Task brief: Transcription should be exact. Include all entries.

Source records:
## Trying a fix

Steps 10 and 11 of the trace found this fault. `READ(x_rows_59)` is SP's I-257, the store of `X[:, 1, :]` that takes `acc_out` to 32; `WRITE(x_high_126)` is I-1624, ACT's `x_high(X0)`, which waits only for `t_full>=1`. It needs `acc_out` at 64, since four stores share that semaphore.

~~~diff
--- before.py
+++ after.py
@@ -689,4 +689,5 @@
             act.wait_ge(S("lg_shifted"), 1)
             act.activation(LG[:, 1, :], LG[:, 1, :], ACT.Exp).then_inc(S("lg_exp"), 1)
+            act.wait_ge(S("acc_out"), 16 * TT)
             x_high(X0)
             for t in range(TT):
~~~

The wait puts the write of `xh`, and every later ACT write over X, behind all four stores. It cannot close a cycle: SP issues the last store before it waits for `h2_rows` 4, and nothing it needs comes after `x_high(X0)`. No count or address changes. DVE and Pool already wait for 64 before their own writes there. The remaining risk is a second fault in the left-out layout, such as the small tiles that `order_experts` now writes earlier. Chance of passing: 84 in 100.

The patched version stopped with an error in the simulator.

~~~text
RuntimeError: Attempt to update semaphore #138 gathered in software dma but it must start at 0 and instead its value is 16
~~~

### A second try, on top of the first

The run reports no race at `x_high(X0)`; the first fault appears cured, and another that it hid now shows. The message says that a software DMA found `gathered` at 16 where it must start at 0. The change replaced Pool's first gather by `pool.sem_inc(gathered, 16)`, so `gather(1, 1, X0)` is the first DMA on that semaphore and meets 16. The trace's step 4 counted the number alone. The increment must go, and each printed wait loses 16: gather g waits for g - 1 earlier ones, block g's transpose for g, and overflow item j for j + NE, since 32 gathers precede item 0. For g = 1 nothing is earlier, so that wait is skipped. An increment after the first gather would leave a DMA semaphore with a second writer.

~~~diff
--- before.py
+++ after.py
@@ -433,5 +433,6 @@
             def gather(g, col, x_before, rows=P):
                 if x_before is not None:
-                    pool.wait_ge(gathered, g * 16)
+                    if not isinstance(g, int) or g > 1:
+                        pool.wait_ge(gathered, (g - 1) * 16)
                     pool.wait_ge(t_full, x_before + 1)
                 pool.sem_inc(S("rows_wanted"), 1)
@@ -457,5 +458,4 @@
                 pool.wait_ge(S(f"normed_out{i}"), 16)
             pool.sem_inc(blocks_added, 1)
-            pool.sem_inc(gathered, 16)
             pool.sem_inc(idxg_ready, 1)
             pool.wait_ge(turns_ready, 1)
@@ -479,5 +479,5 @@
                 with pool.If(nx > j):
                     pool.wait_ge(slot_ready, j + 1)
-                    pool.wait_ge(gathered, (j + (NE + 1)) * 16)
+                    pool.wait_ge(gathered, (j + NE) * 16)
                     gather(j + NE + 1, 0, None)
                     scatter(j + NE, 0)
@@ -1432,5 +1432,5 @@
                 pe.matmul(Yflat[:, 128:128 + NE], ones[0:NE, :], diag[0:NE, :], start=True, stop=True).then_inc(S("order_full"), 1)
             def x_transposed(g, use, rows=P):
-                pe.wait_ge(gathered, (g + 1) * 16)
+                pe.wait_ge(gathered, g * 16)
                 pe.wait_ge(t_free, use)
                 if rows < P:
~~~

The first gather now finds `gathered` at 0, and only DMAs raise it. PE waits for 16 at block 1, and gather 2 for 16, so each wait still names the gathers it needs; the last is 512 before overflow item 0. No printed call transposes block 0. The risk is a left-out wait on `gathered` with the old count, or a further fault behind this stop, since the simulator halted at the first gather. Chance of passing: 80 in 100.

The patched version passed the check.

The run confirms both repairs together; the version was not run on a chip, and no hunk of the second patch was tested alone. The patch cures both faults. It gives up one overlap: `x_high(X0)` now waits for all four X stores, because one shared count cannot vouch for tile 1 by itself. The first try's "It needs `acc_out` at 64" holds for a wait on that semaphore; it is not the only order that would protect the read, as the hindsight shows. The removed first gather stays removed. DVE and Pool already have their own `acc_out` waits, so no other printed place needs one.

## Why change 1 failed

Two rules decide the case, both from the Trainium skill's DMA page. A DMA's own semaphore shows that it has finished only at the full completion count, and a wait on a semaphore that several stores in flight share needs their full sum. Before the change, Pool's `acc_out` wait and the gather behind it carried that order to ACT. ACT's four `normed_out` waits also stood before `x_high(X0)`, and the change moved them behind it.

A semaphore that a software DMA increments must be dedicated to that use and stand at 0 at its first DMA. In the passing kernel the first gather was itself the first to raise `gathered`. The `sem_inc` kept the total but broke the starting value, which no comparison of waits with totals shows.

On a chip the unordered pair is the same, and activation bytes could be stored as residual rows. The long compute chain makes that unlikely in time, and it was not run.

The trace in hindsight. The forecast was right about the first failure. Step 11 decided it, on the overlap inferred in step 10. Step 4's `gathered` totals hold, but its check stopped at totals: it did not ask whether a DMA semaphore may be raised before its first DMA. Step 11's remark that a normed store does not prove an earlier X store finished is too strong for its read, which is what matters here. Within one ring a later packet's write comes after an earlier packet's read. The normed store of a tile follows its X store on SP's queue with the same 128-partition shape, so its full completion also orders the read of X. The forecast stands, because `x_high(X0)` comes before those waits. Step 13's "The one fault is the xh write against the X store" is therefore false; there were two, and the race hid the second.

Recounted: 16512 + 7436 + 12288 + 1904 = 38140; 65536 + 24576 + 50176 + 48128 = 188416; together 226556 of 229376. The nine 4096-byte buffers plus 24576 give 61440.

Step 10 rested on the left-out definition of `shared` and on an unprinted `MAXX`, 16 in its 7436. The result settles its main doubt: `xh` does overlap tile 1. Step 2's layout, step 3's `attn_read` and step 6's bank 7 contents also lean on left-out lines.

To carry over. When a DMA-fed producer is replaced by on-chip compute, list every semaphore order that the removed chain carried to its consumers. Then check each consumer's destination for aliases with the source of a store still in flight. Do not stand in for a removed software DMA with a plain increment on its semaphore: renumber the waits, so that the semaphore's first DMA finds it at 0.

Exercise solution:
## Trying a fix

Steps 10 and 11 of the trace found this fault. `READ(x_rows_59)` is SP's I-257, the store of `X[:, 1, :]` that takes `acc_out` to 32; `WRITE(x_high_126)` is I-1624, ACT's `x_high(X0)`, which waits only for `t_full>=1`. It needs `acc_out` at 64, since four stores share that semaphore.

~~~diff
--- before.py
+++ after.py
@@ -689,4 +689,5 @@
             act.wait_ge(S("lg_shifted"), 1)
             act.activation(LG[:, 1, :], LG[:, 1, :], ACT.Exp).then_inc(S("lg_exp"), 1)
+            act.wait_ge(S("acc_out"), 16 * TT)
             x_high(X0)
             for t in range(TT):
~~~

The wait puts the write of `xh`, and every later ACT write over X, behind all four stores. It cannot close a cycle: SP issues the last store before it waits for `h2_rows` 4, and nothing it needs comes after `x_high(X0)`. No count or address changes. DVE and Pool already wait for 64 before their own writes there. The remaining risk is a second fault in the left-out layout, such as the small tiles that `order_experts` now writes earlier. Chance of passing: 84 in 100.

The patched version stopped with an error in the simulator.

~~~text
RuntimeError: Attempt to update semaphore #138 gathered in software dma but it must start at 0 and instead its value is 16
~~~

### A second try, on top of the first

The run reports no race at `x_high(X0)`; the first fault appears cured, and another that it hid now shows. The message says that a software DMA found `gathered` at 16 where it must start at 0. The change replaced Pool's first gather by `pool.sem_inc(gathered, 16)`, so `gather(1, 1, X0)` is the first DMA on that semaphore and meets 16. The trace's step 4 counted the number alone. The increment must go, and each printed wait loses 16: gather g waits for g - 1 earlier ones, block g's transpose for g, and overflow item j for j + NE, since 32 gathers precede item 0. For g = 1 nothing is earlier, so that wait is skipped. An increment after the first gather would leave a DMA semaphore with a second writer.

~~~diff
--- before.py
+++ after.py
@@ -433,5 +433,6 @@
             def gather(g, col, x_before, rows=P):
                 if x_before is not None:
-                    pool.wait_ge(gathered, g * 16)
+                    if not isinstance(g, int) or g > 1:
+                        pool.wait_ge(gathered, (g - 1) * 16)
                     pool.wait_ge(t_full, x_before + 1)
                 pool.sem_inc(S("rows_wanted"), 1)
@@ -457,5 +458,4 @@
                 pool.wait_ge(S(f"normed_out{i}"), 16)
             pool.sem_inc(blocks_added, 1)
-            pool.sem_inc(gathered, 16)
             pool.sem_inc(idxg_ready, 1)
             pool.wait_ge(turns_ready, 1)
@@ -479,5 +479,5 @@
                 with pool.If(nx > j):
                     pool.wait_ge(slot_ready, j + 1)
-                    pool.wait_ge(gathered, (j + (NE + 1)) * 16)
+                    pool.wait_ge(gathered, (j + NE) * 16)
                     gather(j + NE + 1, 0, None)
                     scatter(j + NE, 0)
@@ -1432,5 +1432,5 @@
                 pe.matmul(Yflat[:, 128:128 + NE], ones[0:NE, :], diag[0:NE, :], start=True, stop=True).then_inc(S("order_full"), 1)
             def x_transposed(g, use, rows=P):
-                pe.wait_ge(gathered, (g + 1) * 16)
+                pe.wait_ge(gathered, g * 16)
                 pe.wait_ge(t_free, use)
                 if rows < P:
~~~

The first gather now finds `gathered` at 0, and only DMAs raise it. PE waits for 16 at block 1, and gather 2 for 16, so each wait still names the gathers it needs; the last is 512 before overflow item 0. No printed call transposes block 0. The risk is a left-out wait on `gathered` with the old count, or a further fault behind this stop, since the simulator halted at the first gather. Chance of passing: 80 in 100.

The patched version passed the check.

The run confirms both repairs together; the version was not run on a chip, and no hunk of the second patch was tested alone. The patch cures both faults. It gives up one overlap: `x_high(X0)` now waits for all four X stores, because one shared count cannot vouch for tile 1 by itself. The first try's "It needs `acc_out` at 64" holds for a wait on that semaphore; it is not the only order that would protect the read, as the hindsight shows. The removed first gather stays removed. DVE and Pool already have their own `acc_out` waits, so no other printed place needs one.

## Why change 1 failed

Two rules decide the case, both from the Trainium skill's DMA page. A DMA's own semaphore shows that it has finished only at the full completion count, and a wait on a semaphore that several stores in flight share needs their full sum. Before the change, Pool's `acc_out` wait and the gather behind it carried that order to ACT. ACT's four `normed_out` waits also stood before `x_high(X0)`, and the change moved them behind it.

A semaphore that a software DMA increments must be dedicated to that use and stand at 0 at its first DMA. In the passing kernel the first gather was itself the first to raise `gathered`. The `sem_inc` kept the total but broke the starting value, which no comparison of waits with totals shows.

On a chip the unordered pair is the same, and activation bytes could be stored as residual rows. The long compute chain makes that unlikely in time, and it was not run.

The trace in hindsight. The forecast was right about the first failure. Step 11 decided it, on the overlap inferred in step 10. Step 4's `gathered` totals hold, but its check stopped at totals: it did not ask whether a DMA semaphore may be raised before its first DMA. Step 11's remark that a normed store does not prove an earlier X store finished is too strong for its read, which is what matters here. Within one ring a later packet's write comes after an earlier packet's read. The normed store of a tile follows its X store on SP's queue with the same 128-partition shape, so its full completion also orders the read of X. The forecast stands, because `x_high(X0)` comes before those waits. Step 13's "The one fault is the xh write against the X store" is therefore false; there were two, and the race hid the second.

Recounted: 16512 + 7436 + 12288 + 1904 = 38140; 65536 + 24576 + 50176 + 48128 = 188416; together 226556 of 229376. The nine 4096-byte buffers plus 24576 give 61440.

Step 10 rested on the left-out definition of `shared` and on an unprinted `MAXX`, 16 in its 7436. The result settles its main doubt: `xh` does overlap tile 1. Step 2's layout, step 3's `attn_read` and step 6's bank 7 contents also lean on left-out lines.

To carry over. When a DMA-fed producer is replaced by on-chip compute, list every semaphore order that the removed chain carried to its consumers. Then check each consumer's destination for aliases with the source of a store still in flight. Do not stand in for a removed software DMA with a plain increment on its semaphore: renumber the waits, so that the semaphore's first DMA finds it at 0.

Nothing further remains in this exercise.